Records contained in a dataset:

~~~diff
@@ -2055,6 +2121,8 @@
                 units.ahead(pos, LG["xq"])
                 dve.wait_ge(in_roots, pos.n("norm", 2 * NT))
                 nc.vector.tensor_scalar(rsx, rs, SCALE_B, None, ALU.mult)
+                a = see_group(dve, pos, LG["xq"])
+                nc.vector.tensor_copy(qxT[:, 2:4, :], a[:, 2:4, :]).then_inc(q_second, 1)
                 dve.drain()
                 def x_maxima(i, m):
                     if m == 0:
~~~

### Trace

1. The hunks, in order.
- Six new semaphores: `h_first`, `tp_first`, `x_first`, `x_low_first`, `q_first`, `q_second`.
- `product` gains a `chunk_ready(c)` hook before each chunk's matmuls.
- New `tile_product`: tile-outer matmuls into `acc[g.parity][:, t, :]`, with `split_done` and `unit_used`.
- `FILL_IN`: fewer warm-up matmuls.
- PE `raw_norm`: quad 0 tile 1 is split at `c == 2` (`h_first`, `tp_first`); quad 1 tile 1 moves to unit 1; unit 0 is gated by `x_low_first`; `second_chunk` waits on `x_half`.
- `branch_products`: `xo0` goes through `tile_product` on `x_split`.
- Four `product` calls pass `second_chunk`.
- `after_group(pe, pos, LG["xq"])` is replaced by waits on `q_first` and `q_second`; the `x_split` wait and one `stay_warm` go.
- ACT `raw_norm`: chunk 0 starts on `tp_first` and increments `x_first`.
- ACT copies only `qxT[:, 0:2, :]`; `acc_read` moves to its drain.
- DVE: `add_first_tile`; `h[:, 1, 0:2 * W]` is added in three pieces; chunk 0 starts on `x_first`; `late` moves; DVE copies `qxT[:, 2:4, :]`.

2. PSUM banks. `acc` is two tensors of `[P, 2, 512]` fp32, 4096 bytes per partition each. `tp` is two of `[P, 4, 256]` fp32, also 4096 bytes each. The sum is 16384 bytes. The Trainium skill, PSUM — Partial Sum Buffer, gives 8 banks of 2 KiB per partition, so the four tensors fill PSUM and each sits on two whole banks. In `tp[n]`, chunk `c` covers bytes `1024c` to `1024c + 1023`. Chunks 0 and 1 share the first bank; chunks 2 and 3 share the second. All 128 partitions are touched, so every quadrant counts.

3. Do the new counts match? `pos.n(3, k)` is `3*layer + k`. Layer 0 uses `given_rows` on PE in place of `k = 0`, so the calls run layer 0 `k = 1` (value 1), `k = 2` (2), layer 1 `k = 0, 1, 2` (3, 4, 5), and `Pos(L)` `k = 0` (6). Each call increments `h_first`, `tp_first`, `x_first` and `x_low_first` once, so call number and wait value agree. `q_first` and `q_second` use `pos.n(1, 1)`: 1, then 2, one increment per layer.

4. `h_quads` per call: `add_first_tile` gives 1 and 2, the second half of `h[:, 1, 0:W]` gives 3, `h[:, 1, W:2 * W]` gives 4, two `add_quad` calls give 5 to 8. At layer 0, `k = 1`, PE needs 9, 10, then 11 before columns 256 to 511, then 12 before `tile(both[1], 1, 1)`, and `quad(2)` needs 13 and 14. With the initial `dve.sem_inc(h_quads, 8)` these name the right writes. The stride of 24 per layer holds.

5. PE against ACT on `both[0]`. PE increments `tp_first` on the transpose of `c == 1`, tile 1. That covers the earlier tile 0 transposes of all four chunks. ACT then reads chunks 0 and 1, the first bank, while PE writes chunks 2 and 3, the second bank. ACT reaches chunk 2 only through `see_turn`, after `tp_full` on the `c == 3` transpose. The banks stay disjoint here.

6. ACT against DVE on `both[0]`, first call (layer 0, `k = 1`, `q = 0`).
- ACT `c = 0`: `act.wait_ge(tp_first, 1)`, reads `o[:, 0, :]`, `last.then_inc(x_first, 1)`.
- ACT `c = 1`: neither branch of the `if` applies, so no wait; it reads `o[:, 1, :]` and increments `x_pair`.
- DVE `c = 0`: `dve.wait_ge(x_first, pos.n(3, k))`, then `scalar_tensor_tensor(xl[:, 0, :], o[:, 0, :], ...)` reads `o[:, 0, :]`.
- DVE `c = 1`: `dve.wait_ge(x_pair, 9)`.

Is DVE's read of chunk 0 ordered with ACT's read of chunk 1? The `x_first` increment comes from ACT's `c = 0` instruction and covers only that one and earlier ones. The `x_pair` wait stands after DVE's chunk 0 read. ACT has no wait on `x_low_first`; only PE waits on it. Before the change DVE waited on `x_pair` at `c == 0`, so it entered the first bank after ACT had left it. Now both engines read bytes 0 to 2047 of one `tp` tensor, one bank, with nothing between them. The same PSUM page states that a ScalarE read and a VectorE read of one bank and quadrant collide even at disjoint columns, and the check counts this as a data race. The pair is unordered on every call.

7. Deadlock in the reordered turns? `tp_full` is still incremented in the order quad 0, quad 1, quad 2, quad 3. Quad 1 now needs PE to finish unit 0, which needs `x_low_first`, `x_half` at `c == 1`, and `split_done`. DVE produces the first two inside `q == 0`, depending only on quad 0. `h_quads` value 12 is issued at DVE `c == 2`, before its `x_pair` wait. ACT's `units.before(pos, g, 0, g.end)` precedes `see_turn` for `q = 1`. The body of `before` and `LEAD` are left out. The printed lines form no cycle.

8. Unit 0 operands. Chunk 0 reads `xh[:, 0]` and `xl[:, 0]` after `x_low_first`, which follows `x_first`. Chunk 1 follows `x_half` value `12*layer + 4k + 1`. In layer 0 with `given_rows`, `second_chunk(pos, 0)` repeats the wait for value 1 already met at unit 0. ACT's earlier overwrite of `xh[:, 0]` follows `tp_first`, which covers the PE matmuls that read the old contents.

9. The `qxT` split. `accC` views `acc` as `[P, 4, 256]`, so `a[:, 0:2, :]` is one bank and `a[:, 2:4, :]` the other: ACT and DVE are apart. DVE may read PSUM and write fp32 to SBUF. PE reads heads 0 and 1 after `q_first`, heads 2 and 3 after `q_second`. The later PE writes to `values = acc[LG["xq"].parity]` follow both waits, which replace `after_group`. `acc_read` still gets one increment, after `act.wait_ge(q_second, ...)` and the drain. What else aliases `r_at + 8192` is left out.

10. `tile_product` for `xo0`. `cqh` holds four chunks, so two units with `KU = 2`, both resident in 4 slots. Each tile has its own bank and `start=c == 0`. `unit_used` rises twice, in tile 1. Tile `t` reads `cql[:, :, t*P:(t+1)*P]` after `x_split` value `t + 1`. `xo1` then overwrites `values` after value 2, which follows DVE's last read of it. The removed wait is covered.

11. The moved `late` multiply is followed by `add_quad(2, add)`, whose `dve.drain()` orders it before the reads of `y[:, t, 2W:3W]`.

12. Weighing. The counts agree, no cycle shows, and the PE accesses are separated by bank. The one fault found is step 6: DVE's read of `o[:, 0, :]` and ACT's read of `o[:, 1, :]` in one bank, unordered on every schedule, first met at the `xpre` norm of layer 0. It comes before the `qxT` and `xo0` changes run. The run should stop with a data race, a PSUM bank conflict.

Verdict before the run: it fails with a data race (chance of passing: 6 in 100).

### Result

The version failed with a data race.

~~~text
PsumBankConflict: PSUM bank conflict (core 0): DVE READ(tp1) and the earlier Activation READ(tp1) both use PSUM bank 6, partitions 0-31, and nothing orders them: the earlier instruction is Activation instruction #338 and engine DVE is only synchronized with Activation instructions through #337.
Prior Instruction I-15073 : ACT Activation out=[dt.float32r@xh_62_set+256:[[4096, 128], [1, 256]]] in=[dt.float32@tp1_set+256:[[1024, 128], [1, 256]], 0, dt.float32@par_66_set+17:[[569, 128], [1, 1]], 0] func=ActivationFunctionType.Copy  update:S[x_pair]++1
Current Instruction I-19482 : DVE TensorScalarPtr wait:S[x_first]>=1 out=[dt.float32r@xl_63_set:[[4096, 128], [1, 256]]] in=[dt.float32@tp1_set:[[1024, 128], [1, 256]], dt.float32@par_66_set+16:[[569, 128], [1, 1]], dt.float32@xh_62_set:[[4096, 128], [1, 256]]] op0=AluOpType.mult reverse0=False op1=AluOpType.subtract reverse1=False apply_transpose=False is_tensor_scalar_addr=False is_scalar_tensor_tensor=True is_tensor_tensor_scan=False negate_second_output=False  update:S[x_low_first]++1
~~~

- Requirement -
Reproduce the entries above exactly, starting at their first line and finishing with the line that contains "fewer warm-up matmuls.".

- Solution -
~~~diff
@@ -2055,6 +2121,8 @@
                 units.ahead(pos, LG["xq"])
                 dve.wait_ge(in_roots, pos.n("norm", 2 * NT))
                 nc.vector.tensor_scalar(rsx, rs, SCALE_B, None, ALU.mult)
+                a = see_group(dve, pos, LG["xq"])
+                nc.vector.tensor_copy(qxT[:, 2:4, :], a[:, 2:4, :]).then_inc(q_second, 1)
                 dve.drain()
                 def x_maxima(i, m):
                     if m == 0:
~~~

### Trace

1. The hunks, in order.
- Six new semaphores: `h_first`, `tp_first`, `x_first`, `x_low_first`, `q_first`, `q_second`.
- `product` gains a `chunk_ready(c)` hook before each chunk's matmuls.
- New `tile_product`: tile-outer matmuls into `acc[g.parity][:, t, :]`, with `split_done` and `unit_used`.
- `FILL_IN`: fewer warm-up matmuls.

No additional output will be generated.